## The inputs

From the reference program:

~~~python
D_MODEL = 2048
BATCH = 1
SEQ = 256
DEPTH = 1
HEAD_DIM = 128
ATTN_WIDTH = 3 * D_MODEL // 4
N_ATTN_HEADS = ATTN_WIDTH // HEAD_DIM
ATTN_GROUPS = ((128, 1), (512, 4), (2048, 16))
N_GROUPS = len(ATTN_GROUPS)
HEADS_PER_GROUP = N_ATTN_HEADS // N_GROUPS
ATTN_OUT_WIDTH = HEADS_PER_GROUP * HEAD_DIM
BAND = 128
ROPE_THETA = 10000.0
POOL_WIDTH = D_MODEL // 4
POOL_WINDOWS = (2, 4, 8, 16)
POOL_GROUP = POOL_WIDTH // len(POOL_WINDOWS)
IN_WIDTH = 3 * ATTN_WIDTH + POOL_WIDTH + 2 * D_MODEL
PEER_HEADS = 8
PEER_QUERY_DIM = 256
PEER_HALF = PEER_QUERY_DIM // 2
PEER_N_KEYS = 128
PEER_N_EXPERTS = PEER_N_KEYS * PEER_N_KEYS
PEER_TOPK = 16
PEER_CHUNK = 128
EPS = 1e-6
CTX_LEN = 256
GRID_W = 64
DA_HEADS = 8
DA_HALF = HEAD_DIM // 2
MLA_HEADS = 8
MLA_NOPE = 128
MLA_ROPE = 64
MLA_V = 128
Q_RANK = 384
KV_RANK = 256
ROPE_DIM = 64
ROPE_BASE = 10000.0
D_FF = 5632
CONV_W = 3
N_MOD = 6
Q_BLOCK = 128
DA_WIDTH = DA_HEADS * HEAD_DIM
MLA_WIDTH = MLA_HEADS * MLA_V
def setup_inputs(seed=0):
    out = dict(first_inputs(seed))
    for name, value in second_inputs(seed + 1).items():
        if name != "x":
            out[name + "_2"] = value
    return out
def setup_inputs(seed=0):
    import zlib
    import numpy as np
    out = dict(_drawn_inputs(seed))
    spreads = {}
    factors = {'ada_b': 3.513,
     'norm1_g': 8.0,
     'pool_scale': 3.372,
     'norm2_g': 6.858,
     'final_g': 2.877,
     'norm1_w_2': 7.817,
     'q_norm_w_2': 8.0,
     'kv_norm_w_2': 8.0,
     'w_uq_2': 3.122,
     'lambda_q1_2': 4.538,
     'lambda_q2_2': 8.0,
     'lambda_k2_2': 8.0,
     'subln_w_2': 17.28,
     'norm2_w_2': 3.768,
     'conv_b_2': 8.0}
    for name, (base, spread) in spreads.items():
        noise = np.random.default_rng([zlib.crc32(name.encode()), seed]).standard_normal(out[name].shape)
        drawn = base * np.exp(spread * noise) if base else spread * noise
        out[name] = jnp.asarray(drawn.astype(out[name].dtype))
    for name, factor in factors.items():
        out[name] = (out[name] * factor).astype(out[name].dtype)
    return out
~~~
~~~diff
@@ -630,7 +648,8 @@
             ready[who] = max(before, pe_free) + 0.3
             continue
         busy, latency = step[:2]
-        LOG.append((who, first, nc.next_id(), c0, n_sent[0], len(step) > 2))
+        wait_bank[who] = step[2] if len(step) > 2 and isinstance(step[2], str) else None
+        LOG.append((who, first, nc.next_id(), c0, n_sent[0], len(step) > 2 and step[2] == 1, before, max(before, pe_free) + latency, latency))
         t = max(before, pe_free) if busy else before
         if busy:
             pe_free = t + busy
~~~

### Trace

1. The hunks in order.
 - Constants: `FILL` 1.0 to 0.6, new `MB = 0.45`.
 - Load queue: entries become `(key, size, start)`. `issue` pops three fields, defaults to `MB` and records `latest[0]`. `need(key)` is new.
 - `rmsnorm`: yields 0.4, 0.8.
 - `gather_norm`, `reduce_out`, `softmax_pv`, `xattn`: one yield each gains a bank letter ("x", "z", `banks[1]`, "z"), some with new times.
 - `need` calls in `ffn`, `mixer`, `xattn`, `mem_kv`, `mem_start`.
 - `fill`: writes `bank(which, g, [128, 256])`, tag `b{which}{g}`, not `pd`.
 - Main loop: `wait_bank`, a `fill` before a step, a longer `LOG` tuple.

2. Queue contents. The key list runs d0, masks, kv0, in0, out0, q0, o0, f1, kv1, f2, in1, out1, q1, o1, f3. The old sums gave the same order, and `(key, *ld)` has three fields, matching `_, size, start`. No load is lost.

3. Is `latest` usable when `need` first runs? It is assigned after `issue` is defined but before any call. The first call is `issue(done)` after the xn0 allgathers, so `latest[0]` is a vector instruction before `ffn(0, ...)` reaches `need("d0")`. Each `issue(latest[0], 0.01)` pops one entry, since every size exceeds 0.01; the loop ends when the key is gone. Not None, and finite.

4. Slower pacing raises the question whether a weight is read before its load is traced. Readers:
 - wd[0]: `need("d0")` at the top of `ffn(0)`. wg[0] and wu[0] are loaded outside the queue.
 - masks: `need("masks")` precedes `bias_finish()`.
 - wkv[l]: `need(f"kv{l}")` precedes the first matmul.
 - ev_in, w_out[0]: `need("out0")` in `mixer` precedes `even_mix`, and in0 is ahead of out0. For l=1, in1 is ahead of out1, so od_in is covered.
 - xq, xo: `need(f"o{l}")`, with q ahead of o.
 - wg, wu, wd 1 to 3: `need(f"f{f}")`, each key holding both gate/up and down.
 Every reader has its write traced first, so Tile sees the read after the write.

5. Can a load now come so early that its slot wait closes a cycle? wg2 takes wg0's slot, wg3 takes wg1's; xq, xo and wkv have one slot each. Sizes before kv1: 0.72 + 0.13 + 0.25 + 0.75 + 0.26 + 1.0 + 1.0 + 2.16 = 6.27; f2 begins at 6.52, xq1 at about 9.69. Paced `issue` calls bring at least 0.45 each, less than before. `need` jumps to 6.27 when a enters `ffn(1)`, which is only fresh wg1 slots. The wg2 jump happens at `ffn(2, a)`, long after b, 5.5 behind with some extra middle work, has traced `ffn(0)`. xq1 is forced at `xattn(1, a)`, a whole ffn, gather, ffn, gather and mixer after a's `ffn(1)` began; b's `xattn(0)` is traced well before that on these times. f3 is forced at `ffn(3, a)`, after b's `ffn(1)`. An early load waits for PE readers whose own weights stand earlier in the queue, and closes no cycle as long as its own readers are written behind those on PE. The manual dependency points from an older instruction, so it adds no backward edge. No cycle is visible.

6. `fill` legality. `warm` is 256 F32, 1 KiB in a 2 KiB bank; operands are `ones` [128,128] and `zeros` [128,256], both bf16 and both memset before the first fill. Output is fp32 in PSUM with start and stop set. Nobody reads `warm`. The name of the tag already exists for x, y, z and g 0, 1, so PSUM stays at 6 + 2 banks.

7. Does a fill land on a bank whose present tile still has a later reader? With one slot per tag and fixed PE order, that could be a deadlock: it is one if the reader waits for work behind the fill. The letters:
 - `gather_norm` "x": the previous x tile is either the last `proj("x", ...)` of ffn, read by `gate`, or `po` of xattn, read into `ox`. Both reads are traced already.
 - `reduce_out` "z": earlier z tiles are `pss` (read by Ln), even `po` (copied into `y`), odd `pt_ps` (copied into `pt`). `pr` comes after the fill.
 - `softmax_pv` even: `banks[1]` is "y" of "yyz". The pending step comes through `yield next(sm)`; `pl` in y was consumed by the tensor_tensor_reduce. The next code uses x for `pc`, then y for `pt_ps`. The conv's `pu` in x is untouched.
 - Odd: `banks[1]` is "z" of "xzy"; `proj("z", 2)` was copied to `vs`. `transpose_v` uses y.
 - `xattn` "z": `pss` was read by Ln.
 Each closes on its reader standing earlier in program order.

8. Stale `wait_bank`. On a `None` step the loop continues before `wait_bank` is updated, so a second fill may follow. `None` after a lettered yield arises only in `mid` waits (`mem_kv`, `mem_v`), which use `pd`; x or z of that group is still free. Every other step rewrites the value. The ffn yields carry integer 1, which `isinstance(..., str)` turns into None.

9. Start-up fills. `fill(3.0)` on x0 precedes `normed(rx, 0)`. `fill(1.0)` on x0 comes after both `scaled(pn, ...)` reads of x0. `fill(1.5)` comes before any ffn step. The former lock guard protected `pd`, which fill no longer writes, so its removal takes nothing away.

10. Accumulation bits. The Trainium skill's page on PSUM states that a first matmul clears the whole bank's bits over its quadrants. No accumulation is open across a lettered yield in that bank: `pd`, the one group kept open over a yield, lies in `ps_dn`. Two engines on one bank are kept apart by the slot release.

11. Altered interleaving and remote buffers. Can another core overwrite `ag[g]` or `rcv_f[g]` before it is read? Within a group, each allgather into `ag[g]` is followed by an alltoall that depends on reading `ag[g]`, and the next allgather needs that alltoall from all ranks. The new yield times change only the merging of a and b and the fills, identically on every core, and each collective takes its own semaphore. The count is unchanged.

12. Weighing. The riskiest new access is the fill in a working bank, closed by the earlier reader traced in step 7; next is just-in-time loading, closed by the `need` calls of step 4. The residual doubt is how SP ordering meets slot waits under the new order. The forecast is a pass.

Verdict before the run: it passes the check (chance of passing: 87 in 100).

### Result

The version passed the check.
########
§ **THE TASK**: Restate word for word the lines in the material above from the one with "with new times." to the one with "2. Queue contents."; both of those lines count, and nothing else does.

§ **EXERCISE OUTPUT**:
 - `gather_norm`, `reduce_out`, `softmax_pv`, `xattn`: one yield each gains a bank letter ("x", "z", `banks[1]`, "z"), some with new times.
 - `need` calls in `ffn`, `mixer`, `xattn`, `mem_kv`, `mem_start`.
 - `fill`: writes `bank(which, g, [128, 256])`, tag `b{which}{g}`, not `pd`.
 - Main loop: `wait_bank`, a `fill` before a step, a longer `LOG` tuple.

2. Queue contents. The key list runs d0, masks, kv0, in0, out0, q0, o0, f1, kv1, f2, in1, out1, q1, o1, f3. The old sums gave the same order, and `(key, *ld)` has three fields, matching `_, size, start`. No load is lost.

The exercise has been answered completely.